In the data below, which lines contain "preparation"? List them by copying each one.

Excerpts from a dataset
--------------------------------

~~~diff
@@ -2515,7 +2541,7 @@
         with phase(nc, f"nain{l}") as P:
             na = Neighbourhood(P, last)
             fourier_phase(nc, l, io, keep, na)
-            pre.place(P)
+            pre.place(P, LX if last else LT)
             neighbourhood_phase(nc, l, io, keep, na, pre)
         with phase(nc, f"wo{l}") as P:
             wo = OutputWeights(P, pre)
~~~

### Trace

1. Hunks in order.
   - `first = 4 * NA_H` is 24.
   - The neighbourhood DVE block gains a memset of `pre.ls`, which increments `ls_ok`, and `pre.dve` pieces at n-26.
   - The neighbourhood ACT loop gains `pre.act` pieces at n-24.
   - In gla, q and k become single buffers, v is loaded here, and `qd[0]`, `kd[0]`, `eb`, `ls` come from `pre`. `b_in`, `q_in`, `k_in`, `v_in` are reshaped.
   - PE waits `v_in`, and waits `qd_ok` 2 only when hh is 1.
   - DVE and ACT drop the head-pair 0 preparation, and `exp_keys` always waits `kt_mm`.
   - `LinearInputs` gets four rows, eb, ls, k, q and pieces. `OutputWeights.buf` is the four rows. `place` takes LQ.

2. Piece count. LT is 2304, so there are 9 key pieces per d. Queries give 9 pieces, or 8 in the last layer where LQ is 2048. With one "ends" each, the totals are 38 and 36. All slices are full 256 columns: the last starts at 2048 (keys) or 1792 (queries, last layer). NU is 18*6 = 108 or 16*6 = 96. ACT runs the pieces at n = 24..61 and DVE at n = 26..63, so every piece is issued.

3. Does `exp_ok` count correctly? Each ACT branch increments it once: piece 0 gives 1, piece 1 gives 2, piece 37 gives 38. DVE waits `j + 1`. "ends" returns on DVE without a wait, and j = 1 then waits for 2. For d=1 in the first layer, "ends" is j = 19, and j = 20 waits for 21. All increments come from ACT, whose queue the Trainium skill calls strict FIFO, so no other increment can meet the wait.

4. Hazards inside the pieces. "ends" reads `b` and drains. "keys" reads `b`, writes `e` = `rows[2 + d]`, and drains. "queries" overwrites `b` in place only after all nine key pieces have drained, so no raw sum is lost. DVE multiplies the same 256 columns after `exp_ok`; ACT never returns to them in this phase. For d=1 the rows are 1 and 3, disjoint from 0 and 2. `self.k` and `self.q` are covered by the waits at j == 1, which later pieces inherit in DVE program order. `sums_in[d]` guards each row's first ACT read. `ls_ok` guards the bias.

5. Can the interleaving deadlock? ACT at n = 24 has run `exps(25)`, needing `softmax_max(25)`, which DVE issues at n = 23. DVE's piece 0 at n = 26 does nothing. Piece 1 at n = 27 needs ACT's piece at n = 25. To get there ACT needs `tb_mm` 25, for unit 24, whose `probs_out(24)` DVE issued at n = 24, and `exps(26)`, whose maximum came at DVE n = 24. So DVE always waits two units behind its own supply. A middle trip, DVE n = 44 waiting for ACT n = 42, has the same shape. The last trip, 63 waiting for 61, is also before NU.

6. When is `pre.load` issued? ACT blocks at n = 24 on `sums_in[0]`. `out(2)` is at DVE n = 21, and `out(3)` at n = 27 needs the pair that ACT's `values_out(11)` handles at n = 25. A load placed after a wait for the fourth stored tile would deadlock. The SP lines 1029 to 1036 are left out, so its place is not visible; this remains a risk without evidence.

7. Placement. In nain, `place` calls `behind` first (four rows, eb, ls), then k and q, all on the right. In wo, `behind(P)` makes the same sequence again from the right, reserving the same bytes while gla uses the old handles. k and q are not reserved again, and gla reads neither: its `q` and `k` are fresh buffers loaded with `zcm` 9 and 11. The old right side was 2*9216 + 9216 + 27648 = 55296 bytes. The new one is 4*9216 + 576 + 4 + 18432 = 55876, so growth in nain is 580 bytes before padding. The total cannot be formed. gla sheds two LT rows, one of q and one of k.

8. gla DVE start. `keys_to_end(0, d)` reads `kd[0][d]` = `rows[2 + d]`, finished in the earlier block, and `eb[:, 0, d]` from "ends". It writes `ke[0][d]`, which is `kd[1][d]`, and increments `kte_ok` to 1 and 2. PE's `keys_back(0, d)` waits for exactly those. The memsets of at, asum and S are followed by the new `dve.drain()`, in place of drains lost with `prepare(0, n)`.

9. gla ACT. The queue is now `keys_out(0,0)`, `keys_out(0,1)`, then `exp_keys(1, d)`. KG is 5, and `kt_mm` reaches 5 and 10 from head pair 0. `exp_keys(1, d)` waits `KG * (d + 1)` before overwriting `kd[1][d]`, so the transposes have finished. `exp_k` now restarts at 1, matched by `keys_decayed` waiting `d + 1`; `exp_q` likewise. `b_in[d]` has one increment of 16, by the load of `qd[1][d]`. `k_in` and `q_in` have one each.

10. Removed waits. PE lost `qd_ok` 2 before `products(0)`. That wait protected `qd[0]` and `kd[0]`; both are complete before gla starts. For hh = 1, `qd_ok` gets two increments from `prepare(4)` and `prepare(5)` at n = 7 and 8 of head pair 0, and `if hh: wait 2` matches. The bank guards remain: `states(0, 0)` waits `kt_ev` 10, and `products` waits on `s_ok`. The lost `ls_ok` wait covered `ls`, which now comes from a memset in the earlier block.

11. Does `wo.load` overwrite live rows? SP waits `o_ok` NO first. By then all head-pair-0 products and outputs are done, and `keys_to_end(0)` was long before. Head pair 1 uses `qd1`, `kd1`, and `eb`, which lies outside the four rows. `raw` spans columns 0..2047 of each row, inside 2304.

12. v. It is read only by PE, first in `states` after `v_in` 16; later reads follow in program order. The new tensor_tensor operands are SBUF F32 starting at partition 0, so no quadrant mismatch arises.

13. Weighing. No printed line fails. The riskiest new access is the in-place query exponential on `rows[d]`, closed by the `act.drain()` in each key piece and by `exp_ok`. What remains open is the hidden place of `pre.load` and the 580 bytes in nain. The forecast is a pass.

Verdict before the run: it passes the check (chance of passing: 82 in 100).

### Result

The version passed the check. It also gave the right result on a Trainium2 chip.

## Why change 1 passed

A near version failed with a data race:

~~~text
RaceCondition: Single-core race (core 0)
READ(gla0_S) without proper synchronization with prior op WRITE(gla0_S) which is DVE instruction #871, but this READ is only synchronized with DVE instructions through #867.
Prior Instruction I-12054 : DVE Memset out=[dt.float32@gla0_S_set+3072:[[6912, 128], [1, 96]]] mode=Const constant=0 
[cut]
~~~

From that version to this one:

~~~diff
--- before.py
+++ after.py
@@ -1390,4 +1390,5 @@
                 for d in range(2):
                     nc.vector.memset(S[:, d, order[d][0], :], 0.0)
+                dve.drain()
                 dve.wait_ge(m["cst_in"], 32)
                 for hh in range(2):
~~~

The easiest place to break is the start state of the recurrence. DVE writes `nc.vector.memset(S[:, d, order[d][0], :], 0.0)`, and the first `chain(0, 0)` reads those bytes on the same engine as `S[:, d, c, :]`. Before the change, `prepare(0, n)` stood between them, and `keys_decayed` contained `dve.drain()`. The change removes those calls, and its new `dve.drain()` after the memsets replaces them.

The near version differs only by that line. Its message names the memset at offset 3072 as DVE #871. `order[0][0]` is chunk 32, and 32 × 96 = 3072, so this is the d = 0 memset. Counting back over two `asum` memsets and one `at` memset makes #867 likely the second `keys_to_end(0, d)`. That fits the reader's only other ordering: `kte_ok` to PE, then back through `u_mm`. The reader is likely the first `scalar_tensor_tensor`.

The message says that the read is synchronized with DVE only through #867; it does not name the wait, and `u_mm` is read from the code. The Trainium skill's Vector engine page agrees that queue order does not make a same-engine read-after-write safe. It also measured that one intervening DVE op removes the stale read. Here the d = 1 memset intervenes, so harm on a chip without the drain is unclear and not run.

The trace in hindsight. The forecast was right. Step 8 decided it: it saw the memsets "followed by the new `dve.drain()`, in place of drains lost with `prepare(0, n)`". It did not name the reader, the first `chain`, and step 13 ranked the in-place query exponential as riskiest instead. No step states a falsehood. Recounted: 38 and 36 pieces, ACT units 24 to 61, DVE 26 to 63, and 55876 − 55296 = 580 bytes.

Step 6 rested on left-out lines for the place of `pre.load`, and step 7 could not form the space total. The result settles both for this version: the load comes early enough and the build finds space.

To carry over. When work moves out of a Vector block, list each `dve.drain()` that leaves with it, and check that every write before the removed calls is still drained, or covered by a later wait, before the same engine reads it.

--------------------------------

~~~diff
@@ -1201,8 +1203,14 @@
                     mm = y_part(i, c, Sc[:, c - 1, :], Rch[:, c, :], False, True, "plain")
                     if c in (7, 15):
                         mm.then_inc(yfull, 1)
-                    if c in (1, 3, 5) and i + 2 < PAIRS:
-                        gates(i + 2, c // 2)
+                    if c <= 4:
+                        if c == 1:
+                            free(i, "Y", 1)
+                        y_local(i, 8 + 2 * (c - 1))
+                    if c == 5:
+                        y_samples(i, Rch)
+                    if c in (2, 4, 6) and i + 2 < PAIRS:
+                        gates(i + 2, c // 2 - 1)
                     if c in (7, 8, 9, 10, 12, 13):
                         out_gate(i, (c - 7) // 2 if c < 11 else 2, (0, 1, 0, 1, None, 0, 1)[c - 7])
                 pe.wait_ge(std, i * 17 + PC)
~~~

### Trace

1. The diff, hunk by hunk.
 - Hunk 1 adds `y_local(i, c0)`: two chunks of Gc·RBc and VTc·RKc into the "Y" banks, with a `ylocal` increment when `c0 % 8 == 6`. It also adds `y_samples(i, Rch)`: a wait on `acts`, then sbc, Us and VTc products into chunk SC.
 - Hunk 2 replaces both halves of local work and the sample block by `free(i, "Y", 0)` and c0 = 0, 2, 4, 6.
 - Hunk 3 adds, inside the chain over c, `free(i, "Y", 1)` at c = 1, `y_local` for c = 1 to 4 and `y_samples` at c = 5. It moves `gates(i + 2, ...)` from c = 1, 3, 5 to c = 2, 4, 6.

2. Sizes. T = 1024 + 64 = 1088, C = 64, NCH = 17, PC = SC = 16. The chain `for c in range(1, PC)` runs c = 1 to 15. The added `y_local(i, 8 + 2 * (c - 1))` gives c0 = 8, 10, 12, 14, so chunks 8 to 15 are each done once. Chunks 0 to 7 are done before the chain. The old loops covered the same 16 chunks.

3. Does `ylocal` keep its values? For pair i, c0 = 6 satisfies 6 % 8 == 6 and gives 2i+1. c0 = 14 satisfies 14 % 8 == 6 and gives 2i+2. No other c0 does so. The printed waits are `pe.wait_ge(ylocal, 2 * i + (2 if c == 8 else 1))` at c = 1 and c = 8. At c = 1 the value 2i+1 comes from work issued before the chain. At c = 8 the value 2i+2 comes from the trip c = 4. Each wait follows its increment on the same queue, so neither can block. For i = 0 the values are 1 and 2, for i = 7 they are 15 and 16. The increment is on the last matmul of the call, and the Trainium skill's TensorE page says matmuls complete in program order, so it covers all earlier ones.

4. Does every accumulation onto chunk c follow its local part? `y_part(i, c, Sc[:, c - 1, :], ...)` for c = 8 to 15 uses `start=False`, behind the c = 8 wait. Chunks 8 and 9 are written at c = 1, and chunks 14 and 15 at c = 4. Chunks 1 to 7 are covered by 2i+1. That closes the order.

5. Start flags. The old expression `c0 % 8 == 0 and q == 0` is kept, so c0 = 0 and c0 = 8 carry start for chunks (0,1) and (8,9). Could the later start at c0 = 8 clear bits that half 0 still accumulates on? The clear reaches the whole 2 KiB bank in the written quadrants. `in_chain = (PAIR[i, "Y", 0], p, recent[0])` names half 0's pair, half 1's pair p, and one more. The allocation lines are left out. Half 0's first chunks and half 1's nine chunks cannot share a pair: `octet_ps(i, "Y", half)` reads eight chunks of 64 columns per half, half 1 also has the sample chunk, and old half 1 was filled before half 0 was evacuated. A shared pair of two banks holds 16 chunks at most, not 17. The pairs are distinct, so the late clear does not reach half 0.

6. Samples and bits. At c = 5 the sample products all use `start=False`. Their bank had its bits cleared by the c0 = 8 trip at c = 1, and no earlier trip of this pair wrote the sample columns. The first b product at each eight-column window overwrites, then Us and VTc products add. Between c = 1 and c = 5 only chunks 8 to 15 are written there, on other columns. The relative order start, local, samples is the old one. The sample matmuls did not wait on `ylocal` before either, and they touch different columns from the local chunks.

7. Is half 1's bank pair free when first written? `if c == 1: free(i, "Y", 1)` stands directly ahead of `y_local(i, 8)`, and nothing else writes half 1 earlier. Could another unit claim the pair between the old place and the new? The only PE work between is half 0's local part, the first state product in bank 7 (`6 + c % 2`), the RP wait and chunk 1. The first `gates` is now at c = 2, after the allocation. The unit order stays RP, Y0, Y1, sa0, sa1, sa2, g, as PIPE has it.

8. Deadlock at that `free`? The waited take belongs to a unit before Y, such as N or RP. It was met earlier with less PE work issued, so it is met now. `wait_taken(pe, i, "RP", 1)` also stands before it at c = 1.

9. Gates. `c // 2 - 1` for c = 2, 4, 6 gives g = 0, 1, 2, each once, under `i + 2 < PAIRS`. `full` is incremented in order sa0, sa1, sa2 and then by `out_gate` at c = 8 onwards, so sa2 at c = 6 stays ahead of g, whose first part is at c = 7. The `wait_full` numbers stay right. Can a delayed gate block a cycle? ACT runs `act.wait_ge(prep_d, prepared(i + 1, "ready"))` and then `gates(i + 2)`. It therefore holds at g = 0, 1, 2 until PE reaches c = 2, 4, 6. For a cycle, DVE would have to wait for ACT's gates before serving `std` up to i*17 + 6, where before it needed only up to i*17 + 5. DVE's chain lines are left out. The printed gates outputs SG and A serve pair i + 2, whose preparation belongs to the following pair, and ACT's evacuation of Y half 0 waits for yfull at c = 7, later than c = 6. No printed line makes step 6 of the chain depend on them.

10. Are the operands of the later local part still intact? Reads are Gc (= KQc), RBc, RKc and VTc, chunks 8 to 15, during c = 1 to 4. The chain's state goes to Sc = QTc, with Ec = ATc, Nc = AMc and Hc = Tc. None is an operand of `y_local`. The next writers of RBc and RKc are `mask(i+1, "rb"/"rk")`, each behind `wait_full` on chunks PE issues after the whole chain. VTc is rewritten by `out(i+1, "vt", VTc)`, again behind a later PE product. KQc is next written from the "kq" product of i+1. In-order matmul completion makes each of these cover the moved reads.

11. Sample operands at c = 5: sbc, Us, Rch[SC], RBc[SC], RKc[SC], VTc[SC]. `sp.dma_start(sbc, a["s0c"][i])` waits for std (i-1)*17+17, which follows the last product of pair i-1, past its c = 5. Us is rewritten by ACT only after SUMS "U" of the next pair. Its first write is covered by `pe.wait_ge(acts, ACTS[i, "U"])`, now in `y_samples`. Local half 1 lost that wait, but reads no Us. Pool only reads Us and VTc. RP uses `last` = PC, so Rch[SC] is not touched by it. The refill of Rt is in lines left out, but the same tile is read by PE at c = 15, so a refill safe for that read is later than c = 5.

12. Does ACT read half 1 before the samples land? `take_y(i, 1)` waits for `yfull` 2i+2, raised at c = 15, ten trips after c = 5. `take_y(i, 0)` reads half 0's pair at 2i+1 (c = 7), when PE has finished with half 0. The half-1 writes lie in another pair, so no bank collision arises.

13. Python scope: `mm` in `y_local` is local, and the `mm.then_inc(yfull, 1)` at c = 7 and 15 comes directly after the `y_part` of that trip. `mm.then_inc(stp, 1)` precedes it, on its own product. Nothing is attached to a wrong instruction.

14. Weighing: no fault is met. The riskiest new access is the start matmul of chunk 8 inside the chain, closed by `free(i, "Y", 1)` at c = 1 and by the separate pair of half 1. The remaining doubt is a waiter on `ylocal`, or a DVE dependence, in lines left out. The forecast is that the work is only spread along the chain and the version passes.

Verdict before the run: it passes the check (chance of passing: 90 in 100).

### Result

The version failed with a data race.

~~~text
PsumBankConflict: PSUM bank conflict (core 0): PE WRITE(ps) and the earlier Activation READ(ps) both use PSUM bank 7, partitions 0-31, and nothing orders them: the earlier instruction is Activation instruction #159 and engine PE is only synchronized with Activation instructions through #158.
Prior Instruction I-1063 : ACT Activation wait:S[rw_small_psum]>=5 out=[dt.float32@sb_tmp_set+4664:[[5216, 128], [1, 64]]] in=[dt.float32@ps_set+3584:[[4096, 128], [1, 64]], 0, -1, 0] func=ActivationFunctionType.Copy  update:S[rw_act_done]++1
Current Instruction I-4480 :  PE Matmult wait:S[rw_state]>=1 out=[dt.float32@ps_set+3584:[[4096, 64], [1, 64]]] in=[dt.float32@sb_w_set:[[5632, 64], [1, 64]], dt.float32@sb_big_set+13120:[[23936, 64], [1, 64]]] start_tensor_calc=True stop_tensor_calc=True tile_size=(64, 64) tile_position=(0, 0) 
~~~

--------------------------------

**Task result**
   - DVE and ACT drop the head-pair 0 preparation, and `exp_keys` always waits `kt_mm`.
9. Gates. `c // 2 - 1` for c = 2, 4, 6 gives g = 0, 1, 2, each once, under `i + 2 < PAIRS`. `full` is incremented in order sa0, sa1, sa2 and then by `out_gate` at c = 8 onwards, so sa2 at c = 6 stays ahead of g, whose first part is at c = 7. The `wait_full` numbers stay right. Can a delayed gate block a cycle? ACT runs `act.wait_ge(prep_d, prepared(i + 1, "ready"))` and then `gates(i + 2)`. It therefore holds at g = 0, 1, 2 until PE reaches c = 2, 4, 6. For a cycle, DVE would have to wait for ACT's gates before serving `std` up to i*17 + 6, where before it needed only up to i*17 + 5. DVE's chain lines are left out. The printed gates outputs SG and A serve pair i + 2, whose preparation belongs to the following pair, and ACT's evacuation of Y half 0 waits for yfull at c = 7, later than c = 6. No printed line makes step 6 of the chain depend on them.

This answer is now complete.